TASK DESCRIPTION: The expected response is a copy of every line in the entries below that includes the word "seed".

-------- THE RECORDS --------

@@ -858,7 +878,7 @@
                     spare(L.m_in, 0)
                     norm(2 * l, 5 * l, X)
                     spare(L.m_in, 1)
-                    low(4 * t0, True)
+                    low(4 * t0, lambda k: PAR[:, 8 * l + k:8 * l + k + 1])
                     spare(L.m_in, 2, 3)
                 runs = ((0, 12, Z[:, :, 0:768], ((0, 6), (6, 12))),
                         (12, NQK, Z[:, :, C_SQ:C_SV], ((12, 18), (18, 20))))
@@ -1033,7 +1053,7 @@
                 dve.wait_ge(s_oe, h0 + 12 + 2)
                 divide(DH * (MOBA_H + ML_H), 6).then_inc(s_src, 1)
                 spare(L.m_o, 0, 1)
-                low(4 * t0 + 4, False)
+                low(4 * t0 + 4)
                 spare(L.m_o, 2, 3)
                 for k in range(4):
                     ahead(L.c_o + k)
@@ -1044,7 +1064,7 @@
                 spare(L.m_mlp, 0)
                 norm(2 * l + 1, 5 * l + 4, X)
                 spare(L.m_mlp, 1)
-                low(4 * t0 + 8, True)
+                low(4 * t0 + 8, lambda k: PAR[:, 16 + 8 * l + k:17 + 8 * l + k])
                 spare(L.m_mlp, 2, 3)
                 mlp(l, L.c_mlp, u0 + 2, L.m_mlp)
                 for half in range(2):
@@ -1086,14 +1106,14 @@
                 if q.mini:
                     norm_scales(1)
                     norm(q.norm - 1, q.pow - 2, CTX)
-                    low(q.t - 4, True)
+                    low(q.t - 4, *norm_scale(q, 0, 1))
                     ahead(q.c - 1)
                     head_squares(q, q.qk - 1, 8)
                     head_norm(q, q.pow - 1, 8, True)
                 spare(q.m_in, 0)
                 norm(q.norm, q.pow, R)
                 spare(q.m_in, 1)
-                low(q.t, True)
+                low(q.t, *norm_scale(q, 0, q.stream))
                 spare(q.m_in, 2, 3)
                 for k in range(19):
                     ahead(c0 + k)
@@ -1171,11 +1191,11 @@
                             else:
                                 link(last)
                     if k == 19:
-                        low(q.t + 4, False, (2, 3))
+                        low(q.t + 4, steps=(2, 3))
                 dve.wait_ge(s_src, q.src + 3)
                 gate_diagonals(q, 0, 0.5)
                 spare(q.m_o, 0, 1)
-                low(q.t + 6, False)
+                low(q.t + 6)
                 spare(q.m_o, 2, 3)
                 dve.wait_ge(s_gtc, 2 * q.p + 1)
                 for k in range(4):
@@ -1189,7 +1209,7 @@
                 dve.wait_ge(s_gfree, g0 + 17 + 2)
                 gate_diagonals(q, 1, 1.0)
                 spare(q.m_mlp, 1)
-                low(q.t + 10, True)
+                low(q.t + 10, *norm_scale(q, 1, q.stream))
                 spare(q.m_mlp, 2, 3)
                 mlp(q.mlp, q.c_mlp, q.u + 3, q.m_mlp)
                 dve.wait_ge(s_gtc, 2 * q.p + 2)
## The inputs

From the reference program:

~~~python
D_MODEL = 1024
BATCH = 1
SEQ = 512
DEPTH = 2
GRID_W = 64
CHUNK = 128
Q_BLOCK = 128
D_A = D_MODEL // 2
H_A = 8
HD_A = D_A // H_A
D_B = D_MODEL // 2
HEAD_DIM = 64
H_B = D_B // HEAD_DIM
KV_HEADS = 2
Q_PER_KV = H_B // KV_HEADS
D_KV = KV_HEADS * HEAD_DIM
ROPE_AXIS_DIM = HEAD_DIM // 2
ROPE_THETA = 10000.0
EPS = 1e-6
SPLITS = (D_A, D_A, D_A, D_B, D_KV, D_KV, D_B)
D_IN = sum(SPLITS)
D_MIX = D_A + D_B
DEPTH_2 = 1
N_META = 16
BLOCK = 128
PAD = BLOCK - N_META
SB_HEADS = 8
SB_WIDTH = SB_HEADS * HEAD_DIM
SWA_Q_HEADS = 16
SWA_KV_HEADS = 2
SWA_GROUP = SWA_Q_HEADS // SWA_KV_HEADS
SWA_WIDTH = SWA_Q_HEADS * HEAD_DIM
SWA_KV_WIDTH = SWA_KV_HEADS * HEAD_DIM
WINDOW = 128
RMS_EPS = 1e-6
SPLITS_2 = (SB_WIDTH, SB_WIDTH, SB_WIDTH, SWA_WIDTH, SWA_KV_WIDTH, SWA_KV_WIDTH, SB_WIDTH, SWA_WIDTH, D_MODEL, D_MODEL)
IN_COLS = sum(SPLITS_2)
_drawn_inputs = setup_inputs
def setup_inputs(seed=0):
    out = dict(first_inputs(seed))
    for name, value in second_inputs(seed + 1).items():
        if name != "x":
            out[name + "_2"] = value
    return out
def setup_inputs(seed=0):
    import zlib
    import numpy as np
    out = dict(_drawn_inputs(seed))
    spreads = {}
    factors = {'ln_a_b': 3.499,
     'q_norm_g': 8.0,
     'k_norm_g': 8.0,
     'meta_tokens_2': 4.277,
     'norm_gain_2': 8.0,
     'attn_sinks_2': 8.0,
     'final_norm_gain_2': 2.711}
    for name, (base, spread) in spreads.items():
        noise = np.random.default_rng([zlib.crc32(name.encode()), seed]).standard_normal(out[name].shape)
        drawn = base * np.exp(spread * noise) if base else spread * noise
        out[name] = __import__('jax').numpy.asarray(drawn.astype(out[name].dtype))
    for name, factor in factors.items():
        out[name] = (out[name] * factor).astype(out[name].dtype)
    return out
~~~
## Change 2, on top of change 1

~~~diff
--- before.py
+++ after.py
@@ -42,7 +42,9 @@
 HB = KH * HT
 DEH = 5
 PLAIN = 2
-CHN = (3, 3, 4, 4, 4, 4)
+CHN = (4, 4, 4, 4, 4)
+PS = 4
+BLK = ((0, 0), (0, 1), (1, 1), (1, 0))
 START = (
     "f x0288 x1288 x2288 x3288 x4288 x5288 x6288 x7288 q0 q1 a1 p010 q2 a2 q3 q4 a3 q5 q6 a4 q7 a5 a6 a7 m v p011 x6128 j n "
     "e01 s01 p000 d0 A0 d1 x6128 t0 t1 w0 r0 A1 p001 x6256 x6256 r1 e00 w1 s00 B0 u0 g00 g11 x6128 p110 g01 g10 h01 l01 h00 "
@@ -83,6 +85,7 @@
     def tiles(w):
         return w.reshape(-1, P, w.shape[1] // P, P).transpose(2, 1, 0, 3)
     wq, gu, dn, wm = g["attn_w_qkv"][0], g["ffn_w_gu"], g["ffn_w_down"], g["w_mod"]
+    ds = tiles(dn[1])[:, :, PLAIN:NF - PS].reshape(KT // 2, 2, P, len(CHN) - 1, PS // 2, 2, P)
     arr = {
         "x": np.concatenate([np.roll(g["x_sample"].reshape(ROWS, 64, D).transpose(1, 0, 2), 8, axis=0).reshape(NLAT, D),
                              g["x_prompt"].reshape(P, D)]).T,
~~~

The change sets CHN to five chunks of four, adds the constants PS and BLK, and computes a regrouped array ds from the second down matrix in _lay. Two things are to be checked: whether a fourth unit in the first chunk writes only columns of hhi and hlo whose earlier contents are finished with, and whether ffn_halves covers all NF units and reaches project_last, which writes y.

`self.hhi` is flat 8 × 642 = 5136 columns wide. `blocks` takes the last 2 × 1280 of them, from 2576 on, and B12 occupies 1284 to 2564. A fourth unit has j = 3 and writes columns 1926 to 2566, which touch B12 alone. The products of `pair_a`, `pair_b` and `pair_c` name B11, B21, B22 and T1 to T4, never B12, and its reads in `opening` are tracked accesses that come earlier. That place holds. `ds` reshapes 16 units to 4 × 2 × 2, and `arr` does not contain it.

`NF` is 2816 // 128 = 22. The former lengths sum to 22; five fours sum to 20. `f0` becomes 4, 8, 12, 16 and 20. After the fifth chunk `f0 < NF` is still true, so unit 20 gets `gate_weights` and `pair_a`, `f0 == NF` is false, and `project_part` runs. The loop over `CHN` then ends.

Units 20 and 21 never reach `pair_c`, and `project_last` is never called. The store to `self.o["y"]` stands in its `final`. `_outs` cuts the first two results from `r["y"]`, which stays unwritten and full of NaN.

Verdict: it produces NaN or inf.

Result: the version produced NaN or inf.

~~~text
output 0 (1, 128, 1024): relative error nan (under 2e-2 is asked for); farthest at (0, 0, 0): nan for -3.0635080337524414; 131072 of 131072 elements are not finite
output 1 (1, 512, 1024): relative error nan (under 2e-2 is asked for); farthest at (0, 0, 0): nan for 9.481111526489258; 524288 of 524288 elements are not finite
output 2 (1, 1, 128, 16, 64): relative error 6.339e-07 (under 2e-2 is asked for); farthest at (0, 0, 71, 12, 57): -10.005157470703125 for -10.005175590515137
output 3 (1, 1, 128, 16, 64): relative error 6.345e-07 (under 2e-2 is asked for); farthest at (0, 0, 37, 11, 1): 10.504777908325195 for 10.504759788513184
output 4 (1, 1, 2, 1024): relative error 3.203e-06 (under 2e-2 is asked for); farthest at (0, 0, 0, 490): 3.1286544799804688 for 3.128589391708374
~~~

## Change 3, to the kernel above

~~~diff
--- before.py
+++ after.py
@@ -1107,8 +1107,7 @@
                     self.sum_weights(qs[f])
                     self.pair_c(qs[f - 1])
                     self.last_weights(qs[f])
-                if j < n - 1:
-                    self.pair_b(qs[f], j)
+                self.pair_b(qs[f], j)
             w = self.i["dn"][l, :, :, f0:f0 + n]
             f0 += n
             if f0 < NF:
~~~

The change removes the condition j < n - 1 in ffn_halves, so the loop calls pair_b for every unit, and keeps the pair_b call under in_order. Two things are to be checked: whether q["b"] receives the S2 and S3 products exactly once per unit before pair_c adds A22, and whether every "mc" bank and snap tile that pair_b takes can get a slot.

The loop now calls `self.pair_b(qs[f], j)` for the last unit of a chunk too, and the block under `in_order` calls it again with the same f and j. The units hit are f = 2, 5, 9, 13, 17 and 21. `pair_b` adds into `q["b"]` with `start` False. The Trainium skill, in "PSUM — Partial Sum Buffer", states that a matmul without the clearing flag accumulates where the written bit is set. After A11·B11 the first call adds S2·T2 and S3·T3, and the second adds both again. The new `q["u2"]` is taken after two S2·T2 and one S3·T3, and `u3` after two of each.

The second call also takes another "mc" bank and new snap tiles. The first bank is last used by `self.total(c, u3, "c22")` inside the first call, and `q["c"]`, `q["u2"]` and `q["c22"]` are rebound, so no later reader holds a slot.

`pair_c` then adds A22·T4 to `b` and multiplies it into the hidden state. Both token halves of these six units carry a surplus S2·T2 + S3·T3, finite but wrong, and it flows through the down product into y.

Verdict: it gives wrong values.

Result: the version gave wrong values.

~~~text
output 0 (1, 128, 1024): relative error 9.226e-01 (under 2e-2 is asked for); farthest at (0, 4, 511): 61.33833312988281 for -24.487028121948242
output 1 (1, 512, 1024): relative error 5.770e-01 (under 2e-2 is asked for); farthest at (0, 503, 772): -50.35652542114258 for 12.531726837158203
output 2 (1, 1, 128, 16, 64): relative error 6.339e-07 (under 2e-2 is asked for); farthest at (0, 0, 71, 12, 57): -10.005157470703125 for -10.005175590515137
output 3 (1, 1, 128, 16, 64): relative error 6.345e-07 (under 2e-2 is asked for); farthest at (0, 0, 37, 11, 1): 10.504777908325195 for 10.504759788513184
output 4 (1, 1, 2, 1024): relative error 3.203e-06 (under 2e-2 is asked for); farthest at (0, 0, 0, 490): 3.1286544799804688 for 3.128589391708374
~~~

--------

EXERCISE RESULT:
def setup_inputs(seed=0):
    out = dict(first_inputs(seed))
    for name, value in second_inputs(seed + 1).items():
def setup_inputs(seed=0):
    out = dict(_drawn_inputs(seed))
        noise = np.random.default_rng([zlib.crc32(name.encode()), seed]).standard_normal(out[name].shape)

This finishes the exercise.